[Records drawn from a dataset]
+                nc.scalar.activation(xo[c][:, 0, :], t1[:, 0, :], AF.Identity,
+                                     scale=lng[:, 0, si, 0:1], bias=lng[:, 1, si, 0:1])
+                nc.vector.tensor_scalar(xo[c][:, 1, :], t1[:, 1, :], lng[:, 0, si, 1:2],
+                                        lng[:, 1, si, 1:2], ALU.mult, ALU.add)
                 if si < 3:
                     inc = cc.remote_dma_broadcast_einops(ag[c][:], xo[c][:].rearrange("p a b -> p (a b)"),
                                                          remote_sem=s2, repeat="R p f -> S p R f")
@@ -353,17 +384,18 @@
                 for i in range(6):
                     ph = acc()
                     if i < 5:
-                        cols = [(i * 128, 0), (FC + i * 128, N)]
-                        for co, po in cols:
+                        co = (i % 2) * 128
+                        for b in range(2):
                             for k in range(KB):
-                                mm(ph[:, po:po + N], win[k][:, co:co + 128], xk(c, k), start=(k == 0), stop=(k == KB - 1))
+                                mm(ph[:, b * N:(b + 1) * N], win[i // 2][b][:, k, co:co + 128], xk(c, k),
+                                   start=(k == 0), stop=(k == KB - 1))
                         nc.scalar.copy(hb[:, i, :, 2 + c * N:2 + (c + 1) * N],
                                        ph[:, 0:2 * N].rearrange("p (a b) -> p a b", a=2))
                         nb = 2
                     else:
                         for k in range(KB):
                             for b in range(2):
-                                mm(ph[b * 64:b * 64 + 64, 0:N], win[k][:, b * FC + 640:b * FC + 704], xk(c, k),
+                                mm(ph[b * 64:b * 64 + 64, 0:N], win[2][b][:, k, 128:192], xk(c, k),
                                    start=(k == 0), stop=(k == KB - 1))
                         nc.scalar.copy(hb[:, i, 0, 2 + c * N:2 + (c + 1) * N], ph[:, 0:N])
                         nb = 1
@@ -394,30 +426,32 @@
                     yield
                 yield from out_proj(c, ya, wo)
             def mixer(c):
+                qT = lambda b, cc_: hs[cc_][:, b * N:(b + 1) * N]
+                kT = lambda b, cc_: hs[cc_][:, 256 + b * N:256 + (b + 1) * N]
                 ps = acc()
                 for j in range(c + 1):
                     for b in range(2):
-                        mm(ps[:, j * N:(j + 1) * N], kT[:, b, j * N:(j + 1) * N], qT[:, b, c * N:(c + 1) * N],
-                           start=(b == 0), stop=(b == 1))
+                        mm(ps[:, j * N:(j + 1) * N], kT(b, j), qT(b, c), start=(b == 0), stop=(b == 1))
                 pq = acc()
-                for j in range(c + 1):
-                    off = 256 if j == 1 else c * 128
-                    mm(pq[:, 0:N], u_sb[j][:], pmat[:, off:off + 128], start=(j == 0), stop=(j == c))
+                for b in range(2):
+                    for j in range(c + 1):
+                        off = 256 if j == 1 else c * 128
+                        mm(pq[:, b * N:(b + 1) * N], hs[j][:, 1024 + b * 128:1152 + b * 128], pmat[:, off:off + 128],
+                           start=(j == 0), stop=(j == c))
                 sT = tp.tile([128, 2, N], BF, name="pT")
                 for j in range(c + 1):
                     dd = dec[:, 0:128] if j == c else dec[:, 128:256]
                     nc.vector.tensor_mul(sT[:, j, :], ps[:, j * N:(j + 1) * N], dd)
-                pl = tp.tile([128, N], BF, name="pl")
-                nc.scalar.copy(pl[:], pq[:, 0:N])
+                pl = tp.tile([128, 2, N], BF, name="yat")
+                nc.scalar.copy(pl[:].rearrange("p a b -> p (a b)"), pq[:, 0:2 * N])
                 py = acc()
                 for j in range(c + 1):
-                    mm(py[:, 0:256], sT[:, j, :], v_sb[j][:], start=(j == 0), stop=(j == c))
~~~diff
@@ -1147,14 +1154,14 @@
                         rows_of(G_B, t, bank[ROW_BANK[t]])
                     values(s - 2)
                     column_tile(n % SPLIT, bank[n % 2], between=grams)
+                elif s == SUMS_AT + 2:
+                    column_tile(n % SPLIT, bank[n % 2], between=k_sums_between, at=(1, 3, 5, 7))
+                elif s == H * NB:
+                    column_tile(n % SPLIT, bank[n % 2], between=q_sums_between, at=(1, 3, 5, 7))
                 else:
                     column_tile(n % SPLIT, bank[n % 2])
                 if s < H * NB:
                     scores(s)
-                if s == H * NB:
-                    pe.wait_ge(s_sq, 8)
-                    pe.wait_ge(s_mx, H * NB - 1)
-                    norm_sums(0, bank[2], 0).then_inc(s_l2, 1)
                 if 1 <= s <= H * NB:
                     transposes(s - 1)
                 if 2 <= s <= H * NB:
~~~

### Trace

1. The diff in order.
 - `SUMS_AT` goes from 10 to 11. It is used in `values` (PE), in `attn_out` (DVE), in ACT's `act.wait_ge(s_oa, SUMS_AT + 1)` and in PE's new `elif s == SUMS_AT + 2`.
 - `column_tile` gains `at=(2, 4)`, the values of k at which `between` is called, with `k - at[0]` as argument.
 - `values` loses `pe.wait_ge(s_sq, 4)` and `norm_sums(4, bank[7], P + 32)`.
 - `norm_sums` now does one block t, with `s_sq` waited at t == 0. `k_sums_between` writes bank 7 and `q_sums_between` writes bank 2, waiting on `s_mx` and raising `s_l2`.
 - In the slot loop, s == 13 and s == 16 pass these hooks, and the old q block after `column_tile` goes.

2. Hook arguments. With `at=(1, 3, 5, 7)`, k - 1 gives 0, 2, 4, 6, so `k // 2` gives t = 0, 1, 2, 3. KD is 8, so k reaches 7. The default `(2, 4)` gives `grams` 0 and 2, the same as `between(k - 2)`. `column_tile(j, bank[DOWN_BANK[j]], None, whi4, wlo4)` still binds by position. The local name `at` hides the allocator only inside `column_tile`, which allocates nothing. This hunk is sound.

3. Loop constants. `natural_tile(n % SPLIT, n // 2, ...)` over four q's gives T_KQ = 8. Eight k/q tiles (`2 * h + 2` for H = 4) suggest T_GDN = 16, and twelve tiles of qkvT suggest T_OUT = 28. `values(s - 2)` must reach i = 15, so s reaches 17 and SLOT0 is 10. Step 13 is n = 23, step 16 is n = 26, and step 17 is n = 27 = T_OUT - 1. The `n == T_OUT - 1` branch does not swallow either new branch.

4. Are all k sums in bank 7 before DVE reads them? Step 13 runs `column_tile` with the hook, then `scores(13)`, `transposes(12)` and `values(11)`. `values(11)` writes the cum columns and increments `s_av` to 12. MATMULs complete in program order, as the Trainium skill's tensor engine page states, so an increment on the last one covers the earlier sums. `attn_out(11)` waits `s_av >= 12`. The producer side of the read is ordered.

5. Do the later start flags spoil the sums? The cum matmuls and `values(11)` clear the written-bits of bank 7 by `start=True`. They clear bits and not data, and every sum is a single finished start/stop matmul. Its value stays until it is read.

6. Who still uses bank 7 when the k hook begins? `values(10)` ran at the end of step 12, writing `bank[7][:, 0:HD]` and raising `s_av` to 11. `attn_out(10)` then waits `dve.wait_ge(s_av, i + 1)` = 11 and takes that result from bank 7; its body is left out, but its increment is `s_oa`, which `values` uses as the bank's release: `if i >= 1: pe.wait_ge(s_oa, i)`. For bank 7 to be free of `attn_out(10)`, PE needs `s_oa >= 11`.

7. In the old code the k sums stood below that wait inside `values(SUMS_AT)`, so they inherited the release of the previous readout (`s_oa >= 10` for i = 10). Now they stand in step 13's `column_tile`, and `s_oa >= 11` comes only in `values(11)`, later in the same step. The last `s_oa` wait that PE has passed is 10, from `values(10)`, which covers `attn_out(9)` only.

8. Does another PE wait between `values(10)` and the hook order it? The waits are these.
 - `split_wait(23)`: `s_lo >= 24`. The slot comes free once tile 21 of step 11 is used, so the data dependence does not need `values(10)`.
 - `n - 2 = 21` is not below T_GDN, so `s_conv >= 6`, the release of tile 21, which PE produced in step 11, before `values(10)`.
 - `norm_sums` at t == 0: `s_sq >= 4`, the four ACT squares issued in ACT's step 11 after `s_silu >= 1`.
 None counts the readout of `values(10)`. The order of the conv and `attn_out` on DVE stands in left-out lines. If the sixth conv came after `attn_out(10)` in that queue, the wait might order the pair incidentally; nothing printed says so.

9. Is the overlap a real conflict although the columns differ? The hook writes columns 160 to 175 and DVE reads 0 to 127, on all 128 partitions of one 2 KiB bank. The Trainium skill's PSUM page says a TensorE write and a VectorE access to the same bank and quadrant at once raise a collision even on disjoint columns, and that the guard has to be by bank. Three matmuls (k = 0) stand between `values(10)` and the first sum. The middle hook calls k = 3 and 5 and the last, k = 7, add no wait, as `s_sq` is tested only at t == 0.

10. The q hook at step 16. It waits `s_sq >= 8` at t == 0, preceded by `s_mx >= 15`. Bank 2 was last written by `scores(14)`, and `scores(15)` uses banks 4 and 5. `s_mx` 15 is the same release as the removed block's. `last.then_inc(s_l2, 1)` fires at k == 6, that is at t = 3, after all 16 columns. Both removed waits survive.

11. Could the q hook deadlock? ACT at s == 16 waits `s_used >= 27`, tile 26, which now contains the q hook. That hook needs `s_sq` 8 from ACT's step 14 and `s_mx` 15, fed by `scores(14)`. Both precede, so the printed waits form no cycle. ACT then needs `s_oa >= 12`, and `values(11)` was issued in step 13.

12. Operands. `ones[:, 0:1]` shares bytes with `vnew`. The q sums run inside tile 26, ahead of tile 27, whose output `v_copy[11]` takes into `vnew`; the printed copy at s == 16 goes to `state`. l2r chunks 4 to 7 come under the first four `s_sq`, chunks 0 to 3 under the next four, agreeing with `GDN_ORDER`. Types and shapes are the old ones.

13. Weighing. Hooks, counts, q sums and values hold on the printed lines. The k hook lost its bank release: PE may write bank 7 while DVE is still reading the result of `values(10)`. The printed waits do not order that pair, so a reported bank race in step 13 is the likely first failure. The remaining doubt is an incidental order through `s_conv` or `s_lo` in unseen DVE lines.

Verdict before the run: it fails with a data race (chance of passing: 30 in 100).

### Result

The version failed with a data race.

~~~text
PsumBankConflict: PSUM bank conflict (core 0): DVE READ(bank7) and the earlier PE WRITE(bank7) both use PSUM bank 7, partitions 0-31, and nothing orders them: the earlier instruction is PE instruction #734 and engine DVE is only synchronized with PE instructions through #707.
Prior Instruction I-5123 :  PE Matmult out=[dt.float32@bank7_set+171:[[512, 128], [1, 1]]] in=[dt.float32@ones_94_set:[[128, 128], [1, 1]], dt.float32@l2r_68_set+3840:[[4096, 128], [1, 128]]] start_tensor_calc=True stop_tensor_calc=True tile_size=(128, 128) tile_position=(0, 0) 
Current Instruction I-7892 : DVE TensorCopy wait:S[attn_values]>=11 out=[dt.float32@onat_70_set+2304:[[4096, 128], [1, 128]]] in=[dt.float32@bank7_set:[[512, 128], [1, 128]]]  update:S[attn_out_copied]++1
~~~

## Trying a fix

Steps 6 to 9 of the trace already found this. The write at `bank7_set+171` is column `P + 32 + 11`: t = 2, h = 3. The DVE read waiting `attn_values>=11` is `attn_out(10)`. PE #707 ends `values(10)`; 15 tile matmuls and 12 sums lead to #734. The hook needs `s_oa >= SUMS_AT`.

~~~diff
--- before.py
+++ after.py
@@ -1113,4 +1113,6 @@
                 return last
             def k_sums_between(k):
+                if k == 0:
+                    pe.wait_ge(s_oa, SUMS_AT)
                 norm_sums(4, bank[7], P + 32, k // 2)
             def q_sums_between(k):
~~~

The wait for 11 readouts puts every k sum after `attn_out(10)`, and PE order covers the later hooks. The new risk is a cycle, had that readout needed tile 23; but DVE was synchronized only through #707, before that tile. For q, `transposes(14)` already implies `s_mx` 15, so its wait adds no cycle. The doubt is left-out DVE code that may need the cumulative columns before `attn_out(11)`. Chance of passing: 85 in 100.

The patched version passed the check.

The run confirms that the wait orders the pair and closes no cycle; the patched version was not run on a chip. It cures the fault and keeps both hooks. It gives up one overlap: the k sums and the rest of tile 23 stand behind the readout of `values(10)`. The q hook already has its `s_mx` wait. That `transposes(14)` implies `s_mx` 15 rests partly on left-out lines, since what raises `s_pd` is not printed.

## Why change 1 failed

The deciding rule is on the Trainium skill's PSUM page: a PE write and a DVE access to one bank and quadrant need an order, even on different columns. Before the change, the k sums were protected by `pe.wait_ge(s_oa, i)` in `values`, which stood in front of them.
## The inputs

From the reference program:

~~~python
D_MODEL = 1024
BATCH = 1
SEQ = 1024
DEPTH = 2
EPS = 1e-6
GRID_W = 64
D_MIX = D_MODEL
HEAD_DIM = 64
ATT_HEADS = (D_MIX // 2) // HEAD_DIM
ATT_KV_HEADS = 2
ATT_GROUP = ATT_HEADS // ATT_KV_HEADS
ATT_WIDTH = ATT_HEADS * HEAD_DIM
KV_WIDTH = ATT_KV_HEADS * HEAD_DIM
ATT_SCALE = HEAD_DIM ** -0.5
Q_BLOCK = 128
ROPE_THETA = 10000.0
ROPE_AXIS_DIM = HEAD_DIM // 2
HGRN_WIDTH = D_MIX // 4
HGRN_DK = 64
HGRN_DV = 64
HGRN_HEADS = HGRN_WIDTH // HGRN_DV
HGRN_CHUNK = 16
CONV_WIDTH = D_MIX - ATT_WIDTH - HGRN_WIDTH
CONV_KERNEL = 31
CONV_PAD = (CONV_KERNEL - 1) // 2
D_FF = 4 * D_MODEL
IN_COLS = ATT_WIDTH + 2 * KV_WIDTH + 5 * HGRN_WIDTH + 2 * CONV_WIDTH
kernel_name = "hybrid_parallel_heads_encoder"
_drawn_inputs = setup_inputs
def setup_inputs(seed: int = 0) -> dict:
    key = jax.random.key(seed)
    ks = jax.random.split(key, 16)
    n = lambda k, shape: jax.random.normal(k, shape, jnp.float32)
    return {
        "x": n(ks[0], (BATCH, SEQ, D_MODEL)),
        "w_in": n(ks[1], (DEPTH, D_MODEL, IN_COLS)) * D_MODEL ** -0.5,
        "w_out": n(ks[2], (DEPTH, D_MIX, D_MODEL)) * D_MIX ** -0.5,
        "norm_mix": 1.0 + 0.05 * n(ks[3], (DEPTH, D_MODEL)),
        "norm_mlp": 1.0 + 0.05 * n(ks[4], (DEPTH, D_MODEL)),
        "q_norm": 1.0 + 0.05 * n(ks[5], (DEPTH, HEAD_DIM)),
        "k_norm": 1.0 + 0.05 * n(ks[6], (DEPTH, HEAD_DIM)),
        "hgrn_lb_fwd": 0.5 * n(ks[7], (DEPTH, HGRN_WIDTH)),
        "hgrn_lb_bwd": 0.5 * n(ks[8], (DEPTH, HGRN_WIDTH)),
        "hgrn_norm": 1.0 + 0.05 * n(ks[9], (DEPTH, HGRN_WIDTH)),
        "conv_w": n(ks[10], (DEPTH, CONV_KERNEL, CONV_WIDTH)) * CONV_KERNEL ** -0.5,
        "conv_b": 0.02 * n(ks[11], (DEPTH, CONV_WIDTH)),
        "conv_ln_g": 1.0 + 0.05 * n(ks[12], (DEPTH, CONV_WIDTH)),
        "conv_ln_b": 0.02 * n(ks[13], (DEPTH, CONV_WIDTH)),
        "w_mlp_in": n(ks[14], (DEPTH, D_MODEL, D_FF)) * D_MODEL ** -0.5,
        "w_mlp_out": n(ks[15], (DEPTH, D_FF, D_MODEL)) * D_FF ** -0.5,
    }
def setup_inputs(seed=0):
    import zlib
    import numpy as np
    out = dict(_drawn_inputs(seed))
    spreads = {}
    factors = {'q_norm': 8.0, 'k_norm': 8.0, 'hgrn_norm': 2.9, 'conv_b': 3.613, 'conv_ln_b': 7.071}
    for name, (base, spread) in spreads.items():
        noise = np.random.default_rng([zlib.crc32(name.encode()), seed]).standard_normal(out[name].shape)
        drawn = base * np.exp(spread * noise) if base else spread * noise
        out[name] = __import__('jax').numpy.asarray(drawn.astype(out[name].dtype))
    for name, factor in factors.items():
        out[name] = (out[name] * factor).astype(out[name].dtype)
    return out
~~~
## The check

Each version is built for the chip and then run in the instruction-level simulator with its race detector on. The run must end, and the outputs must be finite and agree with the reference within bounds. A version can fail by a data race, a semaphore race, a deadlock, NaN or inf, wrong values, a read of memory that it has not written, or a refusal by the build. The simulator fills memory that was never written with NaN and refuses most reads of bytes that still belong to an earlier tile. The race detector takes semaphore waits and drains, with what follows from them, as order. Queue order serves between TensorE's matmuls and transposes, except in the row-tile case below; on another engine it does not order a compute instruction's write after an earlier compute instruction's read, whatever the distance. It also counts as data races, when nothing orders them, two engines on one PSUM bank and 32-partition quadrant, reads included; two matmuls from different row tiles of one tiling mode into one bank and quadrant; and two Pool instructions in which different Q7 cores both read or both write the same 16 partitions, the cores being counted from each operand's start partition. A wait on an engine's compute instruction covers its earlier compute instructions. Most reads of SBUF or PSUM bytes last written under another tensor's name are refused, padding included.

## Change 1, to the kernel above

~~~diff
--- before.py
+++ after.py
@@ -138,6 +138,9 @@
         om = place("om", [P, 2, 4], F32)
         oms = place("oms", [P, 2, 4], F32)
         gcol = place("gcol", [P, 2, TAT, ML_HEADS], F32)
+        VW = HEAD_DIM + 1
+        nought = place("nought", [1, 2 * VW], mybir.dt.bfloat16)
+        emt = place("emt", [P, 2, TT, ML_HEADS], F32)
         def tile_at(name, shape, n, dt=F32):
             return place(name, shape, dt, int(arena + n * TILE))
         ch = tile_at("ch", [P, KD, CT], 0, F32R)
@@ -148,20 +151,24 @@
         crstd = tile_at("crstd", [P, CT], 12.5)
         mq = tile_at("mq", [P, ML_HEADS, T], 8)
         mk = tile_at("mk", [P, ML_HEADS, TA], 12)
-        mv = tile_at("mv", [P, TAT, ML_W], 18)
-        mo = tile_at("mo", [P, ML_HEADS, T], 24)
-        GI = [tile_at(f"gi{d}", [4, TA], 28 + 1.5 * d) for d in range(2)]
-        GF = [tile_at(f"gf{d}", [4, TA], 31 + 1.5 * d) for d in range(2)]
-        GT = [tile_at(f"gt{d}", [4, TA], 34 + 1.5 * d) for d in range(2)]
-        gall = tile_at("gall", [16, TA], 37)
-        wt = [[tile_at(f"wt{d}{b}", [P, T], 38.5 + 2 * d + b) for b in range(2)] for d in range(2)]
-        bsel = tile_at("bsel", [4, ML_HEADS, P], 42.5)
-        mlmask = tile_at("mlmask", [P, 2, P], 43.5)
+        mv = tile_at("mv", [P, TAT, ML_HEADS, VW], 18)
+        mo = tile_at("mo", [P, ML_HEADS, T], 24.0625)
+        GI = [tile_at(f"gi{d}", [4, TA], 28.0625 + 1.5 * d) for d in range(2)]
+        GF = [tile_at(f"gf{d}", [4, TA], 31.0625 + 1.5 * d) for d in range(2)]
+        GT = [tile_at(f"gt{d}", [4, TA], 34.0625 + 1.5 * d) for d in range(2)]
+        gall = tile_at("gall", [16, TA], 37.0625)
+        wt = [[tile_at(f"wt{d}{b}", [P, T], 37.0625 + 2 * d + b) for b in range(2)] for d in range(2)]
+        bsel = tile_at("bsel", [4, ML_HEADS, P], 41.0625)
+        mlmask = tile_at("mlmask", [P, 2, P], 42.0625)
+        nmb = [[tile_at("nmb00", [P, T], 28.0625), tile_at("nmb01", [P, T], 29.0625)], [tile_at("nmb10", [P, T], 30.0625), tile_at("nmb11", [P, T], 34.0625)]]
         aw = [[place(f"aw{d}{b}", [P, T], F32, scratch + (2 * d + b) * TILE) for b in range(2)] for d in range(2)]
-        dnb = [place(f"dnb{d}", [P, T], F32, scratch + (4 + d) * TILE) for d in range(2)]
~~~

AIM OF THE EXERCISE: Copy each line above where "these" appears.

ANSWER AREA:
 - In the slot loop, s == 13 and s == 16 pass these hooks, and the old q block after `column_tile` goes.
8. Does another PE wait between `values(10)` and the hook order it? The waits are these.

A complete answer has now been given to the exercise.